*PROBLEM TO WORK ON:* Where the string "cycle" occurs in a line of the entries below, copy that line.

[Records from a dataset]
= = = = =

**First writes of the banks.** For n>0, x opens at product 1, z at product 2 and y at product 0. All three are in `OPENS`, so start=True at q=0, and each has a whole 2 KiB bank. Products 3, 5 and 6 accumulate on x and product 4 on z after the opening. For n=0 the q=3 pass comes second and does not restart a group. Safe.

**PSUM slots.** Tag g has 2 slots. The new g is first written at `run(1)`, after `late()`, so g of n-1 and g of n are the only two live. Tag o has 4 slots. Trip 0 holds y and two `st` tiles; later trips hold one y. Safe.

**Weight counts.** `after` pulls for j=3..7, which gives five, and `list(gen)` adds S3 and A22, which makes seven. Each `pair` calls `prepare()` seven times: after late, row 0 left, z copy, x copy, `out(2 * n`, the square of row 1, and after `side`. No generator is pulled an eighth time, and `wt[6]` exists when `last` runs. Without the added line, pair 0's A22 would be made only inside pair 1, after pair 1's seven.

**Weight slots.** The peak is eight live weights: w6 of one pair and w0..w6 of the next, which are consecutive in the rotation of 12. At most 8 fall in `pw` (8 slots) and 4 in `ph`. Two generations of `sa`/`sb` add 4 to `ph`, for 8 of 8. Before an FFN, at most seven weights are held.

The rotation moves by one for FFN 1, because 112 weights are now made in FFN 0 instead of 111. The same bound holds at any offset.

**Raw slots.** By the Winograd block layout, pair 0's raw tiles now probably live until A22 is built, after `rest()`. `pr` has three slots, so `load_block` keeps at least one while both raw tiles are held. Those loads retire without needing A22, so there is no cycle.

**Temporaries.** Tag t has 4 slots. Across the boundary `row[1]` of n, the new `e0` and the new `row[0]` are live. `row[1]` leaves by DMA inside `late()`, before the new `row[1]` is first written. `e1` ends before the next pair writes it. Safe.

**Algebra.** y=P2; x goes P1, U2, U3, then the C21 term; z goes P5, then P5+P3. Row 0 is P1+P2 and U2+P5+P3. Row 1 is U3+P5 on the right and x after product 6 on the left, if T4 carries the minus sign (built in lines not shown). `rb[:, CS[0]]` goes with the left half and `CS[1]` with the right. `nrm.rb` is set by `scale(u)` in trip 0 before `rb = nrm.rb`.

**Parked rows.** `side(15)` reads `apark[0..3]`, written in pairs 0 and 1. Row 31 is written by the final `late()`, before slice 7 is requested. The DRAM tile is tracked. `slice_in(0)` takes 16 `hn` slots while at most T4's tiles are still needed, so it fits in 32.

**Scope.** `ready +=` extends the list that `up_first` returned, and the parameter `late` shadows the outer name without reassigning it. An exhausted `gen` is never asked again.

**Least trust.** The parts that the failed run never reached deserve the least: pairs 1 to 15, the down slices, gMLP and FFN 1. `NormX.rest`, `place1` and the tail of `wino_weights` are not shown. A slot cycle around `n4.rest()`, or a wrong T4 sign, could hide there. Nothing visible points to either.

= = = = =

*ANSWER SECTION:*
**Raw slots.** By the Winograd block layout, pair 0's raw tiles now probably live until A22 is built, after `rest()`. `pr` has three slots, so `load_block` keeps at least one while both raw tiles are held. Those loads retire without needing A22, so there is no cycle.
**Least trust.** The parts that the failed run never reached deserve the least: pairs 1 to 15, the down slices, gMLP and FFN 1. `NormX.rest`, `place1` and the tail of `wino_weights` are not shown. A slot cycle around `n4.rest()`, or a wrong T4 sign, could hide there. Nothing visible points to either.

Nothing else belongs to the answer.